→ STORED DATA:
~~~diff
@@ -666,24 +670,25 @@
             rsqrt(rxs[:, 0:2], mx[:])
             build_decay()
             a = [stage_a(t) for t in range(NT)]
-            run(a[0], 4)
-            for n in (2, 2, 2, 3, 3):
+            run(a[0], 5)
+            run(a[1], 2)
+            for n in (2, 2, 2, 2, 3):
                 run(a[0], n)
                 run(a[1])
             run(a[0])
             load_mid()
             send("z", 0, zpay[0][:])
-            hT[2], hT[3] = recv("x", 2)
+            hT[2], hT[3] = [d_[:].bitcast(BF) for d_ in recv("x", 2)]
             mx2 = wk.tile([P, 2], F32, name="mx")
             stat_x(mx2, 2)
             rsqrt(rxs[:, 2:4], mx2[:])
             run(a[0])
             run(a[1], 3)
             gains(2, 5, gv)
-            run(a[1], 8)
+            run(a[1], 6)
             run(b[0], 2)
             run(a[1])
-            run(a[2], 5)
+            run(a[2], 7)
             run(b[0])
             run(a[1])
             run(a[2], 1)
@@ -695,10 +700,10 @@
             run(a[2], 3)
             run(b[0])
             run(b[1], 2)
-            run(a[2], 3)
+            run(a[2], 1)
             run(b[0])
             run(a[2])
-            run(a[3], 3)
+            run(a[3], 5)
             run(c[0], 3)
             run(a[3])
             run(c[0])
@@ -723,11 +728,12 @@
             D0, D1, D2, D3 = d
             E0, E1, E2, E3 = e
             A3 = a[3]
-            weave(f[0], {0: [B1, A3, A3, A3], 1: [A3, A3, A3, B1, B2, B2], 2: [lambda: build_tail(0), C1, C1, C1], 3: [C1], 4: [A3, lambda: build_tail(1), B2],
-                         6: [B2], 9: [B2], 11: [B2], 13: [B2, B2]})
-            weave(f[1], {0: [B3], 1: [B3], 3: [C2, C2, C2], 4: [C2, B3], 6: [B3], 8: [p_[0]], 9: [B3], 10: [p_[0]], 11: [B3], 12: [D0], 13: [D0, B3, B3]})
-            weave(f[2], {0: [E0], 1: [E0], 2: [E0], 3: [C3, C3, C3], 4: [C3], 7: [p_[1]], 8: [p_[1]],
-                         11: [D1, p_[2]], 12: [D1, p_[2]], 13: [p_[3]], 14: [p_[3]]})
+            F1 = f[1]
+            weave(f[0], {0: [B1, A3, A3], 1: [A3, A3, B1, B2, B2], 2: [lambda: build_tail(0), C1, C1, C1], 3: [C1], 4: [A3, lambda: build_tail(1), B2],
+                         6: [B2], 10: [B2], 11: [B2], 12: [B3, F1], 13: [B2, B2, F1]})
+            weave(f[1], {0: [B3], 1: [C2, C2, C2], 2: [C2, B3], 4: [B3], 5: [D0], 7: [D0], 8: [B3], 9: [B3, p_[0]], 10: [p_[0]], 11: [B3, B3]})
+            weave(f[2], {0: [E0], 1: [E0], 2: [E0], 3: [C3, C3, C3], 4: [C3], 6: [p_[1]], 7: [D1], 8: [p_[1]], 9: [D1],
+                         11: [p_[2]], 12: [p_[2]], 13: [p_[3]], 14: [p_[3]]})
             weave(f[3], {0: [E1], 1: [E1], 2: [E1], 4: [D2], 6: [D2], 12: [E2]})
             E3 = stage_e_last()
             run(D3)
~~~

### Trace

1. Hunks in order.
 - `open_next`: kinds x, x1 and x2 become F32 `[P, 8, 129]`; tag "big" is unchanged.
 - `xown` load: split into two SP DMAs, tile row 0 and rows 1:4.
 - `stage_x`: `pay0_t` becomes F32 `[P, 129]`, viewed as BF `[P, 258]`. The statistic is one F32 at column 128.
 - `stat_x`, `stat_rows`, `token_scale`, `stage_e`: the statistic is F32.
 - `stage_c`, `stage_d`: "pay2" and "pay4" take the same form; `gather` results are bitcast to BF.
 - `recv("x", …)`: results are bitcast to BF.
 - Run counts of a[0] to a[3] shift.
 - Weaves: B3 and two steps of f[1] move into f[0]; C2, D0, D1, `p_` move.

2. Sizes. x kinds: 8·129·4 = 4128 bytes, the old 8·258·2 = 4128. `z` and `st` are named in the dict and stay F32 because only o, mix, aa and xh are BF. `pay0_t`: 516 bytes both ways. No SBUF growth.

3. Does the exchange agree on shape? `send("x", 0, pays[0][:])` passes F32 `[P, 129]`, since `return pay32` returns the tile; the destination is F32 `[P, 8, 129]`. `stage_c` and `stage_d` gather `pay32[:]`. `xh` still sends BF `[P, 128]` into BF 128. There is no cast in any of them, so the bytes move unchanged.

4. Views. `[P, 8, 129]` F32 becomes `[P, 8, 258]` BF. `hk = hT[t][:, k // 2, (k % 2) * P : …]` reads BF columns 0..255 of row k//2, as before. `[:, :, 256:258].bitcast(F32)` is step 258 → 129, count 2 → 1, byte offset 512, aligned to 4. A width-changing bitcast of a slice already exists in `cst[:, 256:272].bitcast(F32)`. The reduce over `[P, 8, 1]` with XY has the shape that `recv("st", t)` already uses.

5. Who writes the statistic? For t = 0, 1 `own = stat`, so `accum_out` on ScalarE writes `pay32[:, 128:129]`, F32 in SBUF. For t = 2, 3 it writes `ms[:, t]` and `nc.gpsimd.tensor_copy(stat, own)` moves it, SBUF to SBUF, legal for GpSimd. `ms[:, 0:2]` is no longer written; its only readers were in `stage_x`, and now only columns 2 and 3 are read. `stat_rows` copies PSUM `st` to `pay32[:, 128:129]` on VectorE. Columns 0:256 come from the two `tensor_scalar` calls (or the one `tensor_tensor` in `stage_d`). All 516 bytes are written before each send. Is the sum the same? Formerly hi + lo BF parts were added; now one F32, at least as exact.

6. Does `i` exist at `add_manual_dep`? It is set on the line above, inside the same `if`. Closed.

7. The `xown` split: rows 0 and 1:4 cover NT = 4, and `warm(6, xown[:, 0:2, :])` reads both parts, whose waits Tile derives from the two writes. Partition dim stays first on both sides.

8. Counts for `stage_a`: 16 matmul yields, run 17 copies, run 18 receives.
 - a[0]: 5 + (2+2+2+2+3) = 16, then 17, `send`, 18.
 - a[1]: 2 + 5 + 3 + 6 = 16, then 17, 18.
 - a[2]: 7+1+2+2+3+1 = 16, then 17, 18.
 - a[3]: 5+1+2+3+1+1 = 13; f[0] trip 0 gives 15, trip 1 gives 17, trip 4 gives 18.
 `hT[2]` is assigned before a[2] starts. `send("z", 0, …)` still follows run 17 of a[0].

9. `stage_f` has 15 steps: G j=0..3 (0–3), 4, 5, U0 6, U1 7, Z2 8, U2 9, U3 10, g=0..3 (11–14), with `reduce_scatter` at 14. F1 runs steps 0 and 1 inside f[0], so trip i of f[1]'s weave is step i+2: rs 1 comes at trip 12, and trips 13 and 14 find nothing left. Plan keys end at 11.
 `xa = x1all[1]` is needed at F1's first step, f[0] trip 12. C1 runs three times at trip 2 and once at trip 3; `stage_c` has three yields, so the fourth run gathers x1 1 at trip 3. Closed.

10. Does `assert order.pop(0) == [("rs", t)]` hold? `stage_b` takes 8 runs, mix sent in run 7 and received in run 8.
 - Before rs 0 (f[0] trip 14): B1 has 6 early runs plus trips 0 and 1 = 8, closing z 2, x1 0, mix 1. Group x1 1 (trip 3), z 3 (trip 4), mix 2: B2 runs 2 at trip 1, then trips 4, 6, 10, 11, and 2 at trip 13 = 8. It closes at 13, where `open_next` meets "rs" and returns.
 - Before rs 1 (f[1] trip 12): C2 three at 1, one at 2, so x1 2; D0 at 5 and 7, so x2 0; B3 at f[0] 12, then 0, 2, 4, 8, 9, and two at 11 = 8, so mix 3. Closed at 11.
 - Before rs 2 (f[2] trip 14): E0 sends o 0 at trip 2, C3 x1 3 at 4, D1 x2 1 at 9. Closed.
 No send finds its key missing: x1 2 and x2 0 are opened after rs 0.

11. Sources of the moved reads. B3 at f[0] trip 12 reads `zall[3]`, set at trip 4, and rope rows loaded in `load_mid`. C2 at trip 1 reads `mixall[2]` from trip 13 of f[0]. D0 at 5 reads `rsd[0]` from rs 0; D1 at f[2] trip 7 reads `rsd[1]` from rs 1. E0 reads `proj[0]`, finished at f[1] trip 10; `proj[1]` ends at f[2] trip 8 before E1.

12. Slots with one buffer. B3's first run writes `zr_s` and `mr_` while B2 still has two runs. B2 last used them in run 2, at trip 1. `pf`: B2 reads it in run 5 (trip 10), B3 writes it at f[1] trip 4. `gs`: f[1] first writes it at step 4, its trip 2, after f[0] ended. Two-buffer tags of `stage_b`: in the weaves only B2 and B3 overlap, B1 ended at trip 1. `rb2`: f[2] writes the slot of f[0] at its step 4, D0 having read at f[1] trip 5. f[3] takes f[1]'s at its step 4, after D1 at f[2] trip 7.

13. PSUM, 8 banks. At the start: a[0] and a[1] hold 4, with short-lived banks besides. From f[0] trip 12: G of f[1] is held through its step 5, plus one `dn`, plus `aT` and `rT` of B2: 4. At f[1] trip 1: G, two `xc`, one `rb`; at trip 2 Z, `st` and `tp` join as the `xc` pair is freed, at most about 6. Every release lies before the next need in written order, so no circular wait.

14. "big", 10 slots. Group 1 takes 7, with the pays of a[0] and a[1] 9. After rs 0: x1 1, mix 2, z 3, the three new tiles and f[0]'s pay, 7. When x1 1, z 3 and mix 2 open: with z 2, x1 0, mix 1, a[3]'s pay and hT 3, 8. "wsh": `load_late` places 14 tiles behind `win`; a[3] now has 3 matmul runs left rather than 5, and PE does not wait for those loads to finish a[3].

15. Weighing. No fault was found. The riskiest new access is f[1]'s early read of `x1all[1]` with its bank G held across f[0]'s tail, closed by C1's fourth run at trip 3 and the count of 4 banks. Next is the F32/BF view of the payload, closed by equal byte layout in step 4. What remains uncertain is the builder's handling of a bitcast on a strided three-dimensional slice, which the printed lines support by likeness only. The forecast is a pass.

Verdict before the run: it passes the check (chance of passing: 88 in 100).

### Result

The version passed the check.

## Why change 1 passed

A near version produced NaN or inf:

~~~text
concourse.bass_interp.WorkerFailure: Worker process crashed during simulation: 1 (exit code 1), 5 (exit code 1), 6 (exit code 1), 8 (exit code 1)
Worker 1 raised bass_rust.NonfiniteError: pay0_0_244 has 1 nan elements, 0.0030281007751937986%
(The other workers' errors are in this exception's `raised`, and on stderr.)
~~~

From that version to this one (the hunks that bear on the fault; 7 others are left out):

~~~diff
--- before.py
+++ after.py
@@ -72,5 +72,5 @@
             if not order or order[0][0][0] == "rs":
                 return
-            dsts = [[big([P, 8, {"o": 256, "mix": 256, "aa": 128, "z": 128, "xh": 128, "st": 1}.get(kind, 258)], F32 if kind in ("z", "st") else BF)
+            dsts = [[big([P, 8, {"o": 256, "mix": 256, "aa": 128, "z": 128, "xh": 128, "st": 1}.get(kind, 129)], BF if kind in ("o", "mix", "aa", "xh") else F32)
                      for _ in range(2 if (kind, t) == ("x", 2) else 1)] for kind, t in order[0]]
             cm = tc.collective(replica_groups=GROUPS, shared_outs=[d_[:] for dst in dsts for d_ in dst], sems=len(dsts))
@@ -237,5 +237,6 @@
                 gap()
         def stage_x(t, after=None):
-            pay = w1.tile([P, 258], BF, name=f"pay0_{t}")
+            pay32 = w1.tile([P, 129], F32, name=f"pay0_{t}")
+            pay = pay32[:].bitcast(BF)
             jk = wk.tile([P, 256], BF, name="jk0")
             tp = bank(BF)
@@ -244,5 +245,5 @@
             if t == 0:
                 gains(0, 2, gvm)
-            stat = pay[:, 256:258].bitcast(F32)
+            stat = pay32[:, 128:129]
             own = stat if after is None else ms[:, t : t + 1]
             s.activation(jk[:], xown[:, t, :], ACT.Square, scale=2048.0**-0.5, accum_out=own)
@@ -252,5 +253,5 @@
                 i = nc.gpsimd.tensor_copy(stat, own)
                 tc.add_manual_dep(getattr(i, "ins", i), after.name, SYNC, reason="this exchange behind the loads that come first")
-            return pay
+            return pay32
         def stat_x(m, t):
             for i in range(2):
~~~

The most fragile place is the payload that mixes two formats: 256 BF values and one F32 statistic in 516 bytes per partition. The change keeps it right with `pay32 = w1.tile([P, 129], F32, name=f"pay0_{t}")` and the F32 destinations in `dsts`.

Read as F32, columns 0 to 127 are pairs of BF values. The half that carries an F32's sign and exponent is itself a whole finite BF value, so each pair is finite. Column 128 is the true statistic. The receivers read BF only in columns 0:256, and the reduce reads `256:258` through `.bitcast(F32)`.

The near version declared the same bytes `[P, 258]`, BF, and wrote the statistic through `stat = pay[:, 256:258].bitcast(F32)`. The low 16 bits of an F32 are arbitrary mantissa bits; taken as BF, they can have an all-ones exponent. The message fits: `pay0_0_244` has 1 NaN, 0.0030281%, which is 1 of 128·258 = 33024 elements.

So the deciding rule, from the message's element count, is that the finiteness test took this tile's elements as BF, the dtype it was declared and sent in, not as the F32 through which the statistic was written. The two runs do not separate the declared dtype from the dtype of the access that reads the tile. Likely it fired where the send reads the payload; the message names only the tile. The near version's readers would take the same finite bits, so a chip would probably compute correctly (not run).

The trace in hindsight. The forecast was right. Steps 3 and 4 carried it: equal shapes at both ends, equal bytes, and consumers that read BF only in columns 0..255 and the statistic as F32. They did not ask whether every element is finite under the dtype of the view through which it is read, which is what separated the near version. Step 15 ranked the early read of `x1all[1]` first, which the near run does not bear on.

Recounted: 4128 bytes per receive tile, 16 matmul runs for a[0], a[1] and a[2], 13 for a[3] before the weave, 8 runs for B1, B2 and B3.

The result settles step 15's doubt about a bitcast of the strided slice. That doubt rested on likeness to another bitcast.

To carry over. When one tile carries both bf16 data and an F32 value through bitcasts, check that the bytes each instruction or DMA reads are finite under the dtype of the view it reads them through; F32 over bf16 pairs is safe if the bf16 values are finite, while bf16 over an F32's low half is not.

→ EXERCISE REQUIREMENTS: Would you please copy every line in the data that contains the word "kinds"?

→ RESPONSE BELOW:
 - `open_next`: kinds x, x1 and x2 become F32 `[P, 8, 129]`; tag "big" is unchanged.
2. Sizes. x kinds: 8·129·4 = 4128 bytes, the old 8·258·2 = 4128. `z` and `st` are named in the dict and stay F32 because only o, mix, aa and xh are BF. `pay0_t`: 516 bytes both ways. No SBUF growth.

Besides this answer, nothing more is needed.